[Data entries]
++++
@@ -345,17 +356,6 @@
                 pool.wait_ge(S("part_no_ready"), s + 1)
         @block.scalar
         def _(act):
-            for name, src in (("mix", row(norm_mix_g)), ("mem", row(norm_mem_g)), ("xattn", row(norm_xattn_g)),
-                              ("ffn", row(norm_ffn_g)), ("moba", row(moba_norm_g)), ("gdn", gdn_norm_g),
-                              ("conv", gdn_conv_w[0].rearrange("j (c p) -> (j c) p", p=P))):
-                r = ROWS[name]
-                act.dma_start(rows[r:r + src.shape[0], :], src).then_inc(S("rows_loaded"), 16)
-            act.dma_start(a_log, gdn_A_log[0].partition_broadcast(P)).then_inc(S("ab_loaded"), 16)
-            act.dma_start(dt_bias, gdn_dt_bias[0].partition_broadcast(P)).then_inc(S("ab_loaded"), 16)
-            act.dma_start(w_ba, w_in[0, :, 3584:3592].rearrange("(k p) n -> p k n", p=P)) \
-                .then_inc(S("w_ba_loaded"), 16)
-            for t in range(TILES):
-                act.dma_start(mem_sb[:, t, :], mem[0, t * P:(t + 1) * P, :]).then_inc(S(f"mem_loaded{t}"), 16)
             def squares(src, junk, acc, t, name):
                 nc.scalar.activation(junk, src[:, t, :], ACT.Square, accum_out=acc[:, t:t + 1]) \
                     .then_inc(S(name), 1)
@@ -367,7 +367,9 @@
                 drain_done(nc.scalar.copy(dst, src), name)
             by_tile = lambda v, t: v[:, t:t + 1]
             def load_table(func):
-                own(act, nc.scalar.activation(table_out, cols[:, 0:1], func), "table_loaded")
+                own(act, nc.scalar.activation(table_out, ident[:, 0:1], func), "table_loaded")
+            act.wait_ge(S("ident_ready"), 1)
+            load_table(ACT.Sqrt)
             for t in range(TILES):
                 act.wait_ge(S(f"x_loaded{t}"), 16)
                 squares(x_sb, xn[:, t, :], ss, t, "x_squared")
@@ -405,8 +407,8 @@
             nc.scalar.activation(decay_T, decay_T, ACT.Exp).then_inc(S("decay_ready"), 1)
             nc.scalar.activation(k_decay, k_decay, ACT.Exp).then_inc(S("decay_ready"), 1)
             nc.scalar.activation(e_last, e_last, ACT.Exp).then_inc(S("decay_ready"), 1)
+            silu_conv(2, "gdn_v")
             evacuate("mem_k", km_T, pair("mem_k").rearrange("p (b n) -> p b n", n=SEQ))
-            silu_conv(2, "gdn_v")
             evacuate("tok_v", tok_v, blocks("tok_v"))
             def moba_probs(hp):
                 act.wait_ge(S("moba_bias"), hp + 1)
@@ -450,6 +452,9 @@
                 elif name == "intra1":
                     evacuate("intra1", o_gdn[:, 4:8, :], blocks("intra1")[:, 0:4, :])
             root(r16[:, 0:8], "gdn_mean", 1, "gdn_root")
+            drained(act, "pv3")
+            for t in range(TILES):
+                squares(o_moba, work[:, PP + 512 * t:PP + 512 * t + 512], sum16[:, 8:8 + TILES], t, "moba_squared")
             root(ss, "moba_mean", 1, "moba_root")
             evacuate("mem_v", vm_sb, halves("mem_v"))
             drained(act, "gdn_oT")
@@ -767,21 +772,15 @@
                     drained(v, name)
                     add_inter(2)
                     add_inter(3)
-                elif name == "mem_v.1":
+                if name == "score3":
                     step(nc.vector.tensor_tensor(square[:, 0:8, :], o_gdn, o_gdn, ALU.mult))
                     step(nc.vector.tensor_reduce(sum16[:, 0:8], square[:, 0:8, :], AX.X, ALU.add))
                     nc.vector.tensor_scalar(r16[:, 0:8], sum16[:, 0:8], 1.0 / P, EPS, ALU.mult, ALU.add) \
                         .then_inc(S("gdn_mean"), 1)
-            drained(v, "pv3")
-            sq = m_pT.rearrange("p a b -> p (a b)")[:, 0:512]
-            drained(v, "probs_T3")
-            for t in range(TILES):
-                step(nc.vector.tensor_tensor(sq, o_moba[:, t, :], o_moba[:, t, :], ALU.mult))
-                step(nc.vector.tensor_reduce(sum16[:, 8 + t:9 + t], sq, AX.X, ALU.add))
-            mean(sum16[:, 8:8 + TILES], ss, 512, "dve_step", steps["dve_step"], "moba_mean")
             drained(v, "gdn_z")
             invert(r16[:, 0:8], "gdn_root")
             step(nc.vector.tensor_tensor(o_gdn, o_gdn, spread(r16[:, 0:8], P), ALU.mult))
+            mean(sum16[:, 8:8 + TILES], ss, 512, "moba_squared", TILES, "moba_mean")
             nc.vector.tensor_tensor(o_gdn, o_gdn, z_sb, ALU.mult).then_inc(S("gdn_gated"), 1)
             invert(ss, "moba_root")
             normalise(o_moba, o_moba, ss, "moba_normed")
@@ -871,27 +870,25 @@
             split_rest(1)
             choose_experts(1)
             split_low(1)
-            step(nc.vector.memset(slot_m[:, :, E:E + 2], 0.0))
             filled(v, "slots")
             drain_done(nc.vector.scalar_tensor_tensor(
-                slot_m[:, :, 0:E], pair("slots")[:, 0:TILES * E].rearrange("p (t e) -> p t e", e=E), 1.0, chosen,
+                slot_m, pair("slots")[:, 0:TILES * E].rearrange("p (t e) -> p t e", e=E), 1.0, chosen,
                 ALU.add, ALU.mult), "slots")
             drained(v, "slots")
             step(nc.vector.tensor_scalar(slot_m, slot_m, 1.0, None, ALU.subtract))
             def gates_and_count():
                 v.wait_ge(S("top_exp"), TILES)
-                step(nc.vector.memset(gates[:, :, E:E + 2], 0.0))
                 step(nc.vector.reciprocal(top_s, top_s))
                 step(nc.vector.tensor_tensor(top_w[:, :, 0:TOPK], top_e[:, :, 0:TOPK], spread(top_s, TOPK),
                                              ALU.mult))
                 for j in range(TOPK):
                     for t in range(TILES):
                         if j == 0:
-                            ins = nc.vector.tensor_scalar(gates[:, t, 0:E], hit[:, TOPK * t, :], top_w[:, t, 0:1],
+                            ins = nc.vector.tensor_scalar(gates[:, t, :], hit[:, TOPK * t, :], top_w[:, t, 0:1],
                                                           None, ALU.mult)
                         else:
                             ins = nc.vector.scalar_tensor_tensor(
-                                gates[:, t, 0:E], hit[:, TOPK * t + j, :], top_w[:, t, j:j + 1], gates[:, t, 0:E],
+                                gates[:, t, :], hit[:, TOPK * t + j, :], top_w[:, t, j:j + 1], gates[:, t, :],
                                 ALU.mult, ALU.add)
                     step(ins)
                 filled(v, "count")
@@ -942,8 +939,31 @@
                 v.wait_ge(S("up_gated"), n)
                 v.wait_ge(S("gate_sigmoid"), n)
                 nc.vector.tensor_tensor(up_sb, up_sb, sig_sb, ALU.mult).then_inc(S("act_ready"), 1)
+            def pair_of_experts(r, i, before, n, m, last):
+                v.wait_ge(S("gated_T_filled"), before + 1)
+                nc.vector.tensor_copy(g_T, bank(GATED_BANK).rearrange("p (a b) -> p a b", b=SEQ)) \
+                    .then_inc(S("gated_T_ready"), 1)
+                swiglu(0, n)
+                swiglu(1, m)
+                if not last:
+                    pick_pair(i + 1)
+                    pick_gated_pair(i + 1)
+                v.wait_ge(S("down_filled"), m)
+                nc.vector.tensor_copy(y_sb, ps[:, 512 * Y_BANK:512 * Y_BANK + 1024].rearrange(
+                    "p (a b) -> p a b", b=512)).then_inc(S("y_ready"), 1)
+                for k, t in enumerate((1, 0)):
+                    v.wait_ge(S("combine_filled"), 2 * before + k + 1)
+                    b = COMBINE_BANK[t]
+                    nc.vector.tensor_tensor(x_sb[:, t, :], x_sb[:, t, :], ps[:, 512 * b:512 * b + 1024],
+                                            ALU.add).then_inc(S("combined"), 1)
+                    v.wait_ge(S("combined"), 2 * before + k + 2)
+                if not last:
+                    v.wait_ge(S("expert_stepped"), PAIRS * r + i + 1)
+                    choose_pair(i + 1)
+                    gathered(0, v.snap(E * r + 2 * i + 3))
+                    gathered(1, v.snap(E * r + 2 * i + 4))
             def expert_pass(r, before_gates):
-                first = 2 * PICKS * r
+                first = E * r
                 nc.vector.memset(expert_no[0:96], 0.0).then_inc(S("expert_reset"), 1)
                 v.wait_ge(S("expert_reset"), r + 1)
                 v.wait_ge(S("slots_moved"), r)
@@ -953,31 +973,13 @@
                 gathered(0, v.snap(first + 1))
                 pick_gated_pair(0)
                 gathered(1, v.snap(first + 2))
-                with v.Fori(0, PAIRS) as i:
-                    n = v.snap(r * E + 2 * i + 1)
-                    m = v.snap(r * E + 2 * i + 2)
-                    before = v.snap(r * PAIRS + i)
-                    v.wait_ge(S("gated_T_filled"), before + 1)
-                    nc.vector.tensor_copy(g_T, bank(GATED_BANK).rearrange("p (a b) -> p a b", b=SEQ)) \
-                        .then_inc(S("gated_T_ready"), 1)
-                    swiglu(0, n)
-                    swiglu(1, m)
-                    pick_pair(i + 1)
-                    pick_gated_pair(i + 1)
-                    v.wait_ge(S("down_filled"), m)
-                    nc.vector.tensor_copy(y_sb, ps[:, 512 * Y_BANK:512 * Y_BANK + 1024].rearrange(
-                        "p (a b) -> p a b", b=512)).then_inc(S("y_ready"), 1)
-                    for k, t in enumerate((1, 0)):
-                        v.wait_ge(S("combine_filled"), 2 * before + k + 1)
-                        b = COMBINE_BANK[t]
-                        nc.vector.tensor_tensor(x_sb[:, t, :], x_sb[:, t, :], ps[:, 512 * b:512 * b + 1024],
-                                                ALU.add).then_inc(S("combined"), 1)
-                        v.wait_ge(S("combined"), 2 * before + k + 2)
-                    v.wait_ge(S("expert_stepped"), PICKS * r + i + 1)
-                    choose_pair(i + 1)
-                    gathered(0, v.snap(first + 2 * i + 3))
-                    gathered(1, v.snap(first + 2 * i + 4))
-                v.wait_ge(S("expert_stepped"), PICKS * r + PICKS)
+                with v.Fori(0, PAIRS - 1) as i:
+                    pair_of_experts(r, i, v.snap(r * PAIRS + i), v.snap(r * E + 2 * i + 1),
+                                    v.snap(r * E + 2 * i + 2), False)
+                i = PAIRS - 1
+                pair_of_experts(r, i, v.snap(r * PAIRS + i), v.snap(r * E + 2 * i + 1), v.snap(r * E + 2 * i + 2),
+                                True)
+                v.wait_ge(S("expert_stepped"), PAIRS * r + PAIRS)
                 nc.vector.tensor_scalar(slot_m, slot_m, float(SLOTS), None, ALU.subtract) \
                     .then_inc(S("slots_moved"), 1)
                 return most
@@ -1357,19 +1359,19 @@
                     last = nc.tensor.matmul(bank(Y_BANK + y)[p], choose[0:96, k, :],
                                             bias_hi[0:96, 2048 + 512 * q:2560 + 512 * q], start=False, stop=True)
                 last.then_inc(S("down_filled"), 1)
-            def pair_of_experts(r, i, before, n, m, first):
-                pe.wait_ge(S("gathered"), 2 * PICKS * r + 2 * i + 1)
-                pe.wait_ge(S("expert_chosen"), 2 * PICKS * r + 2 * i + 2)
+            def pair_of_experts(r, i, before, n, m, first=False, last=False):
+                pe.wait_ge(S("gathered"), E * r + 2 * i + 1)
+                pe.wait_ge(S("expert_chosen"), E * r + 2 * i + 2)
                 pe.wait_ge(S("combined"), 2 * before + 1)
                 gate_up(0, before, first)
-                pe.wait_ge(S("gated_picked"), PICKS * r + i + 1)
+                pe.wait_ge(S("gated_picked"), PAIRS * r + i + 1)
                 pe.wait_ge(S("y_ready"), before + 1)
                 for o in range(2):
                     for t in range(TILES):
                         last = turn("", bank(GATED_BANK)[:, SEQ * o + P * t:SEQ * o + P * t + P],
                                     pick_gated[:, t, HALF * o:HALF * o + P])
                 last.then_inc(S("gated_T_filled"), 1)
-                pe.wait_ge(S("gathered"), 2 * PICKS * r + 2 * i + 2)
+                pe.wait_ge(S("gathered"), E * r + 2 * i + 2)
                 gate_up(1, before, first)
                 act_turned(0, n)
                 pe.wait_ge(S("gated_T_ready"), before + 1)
++++
[Required work] Each line above that contains the string "snap" should be copied.

[Your response]
+                    gathered(0, v.snap(E * r + 2 * i + 3))
+                    gathered(1, v.snap(E * r + 2 * i + 4))
                 gathered(0, v.snap(first + 1))
                 gathered(1, v.snap(first + 2))
-                    n = v.snap(r * E + 2 * i + 1)
-                    m = v.snap(r * E + 2 * i + 2)
-                    before = v.snap(r * PAIRS + i)
-                    gathered(0, v.snap(first + 2 * i + 3))
-                    gathered(1, v.snap(first + 2 * i + 4))
+                    pair_of_experts(r, i, v.snap(r * PAIRS + i), v.snap(r * E + 2 * i + 1),
+                                    v.snap(r * E + 2 * i + 2), False)
+                pair_of_experts(r, i, v.snap(r * PAIRS + i), v.snap(r * E + 2 * i + 1), v.snap(r * E + 2 * i + 2),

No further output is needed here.